[What the task requires]
Return, exactly and in full, the lines of the records below starting at the one with "- PE level products" and ending at the one with "3. QE1 space.", and no other lines.

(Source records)
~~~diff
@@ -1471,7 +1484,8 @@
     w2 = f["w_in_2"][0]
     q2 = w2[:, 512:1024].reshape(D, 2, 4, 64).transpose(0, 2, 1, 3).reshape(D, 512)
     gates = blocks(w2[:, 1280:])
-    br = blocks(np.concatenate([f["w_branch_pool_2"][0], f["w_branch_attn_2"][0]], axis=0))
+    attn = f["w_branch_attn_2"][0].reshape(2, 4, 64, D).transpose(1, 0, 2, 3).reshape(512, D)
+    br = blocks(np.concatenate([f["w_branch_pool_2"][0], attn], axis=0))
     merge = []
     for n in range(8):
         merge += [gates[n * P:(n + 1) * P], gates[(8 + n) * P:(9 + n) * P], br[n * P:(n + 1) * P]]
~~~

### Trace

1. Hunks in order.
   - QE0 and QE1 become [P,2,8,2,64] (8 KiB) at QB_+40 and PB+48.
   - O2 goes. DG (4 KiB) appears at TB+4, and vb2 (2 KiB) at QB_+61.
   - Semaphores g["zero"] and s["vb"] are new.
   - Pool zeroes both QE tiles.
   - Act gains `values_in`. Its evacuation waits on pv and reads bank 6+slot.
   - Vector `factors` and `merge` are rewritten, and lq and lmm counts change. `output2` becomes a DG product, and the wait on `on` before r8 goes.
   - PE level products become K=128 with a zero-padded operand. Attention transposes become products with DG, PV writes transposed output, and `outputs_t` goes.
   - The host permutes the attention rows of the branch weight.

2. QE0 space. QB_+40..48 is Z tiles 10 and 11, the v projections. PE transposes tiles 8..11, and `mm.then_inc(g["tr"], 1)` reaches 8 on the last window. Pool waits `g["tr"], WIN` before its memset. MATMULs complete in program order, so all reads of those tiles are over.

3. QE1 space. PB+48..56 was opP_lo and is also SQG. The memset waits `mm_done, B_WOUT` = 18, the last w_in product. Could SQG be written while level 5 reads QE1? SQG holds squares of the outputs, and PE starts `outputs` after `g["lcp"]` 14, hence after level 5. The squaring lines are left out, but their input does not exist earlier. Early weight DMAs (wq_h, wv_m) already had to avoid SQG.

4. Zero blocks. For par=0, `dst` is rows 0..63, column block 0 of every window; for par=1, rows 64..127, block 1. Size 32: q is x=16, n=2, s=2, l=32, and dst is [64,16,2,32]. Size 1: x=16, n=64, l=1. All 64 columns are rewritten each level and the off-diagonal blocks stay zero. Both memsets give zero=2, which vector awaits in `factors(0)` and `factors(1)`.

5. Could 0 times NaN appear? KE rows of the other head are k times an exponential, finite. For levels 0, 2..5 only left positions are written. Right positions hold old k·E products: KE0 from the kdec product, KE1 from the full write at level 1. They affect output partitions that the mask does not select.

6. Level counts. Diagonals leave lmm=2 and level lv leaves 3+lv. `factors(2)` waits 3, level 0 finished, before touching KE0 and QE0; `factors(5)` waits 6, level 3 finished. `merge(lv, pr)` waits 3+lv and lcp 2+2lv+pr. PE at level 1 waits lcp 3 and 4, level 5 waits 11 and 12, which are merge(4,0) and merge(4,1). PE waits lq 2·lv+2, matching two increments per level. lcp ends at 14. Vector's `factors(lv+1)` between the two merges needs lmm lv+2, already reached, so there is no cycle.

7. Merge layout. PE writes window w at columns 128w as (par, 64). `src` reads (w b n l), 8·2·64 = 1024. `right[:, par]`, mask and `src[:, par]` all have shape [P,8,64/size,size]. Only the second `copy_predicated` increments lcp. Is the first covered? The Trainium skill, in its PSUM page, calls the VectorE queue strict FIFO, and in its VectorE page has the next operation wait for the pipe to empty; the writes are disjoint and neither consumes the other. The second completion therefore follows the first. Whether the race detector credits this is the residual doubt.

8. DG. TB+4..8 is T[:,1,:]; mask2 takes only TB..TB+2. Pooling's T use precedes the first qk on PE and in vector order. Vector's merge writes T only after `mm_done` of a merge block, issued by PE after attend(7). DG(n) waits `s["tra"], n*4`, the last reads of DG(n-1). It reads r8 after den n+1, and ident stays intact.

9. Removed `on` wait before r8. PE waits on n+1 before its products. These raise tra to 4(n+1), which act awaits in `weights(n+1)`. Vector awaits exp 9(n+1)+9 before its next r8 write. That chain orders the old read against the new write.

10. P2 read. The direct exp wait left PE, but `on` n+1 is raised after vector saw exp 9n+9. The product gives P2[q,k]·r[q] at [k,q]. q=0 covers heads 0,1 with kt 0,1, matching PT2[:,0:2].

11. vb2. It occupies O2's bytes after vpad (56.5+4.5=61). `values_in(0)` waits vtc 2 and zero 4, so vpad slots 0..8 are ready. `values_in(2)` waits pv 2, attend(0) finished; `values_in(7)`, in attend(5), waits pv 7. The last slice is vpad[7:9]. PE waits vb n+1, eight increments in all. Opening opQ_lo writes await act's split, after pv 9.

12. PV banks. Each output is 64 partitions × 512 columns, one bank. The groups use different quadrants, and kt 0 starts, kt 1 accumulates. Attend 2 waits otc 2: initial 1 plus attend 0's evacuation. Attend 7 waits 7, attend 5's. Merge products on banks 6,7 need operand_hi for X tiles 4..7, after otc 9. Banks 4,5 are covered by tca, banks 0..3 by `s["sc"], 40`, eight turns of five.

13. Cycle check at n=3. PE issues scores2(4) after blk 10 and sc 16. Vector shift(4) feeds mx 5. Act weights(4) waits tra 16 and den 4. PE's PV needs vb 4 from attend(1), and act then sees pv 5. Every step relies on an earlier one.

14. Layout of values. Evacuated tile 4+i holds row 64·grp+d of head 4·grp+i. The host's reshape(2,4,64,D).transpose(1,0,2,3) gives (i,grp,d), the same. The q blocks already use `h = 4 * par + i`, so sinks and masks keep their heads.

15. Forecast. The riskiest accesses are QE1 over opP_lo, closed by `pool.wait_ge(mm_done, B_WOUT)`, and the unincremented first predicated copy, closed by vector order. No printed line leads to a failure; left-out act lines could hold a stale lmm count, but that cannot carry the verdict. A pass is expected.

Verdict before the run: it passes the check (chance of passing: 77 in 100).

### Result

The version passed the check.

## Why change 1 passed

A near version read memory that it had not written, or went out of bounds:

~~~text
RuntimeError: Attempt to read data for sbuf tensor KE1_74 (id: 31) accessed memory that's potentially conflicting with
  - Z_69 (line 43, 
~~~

[Solution below]
   - PE level products become K=128 with a zero-padded operand. Attention transposes become products with DG, PV writes transposed output, and `outputs_t` goes.
   - The host permutes the attention rows of the branch weight.

2. QE0 space. QB_+40..48 is Z tiles 10 and 11, the v projections. PE transposes tiles 8..11, and `mm.then_inc(g["tr"], 1)` reaches 8 on the last window. Pool waits `g["tr"], WIN` before its memset. MATMULs complete in program order, so all reads of those tiles are over.

3. QE1 space. PB+48..56 was opP_lo and is also SQG. The memset waits `mm_done, B_WOUT` = 18, the last w_in product. Could SQG be written while level 5 reads QE1? SQG holds squares of the outputs, and PE starts `outputs` after `g["lcp"]` 14, hence after level 5. The squaring lines are left out, but their input does not exist earlier. Early weight DMAs (wq_h, wv_m) already had to avoid SQG.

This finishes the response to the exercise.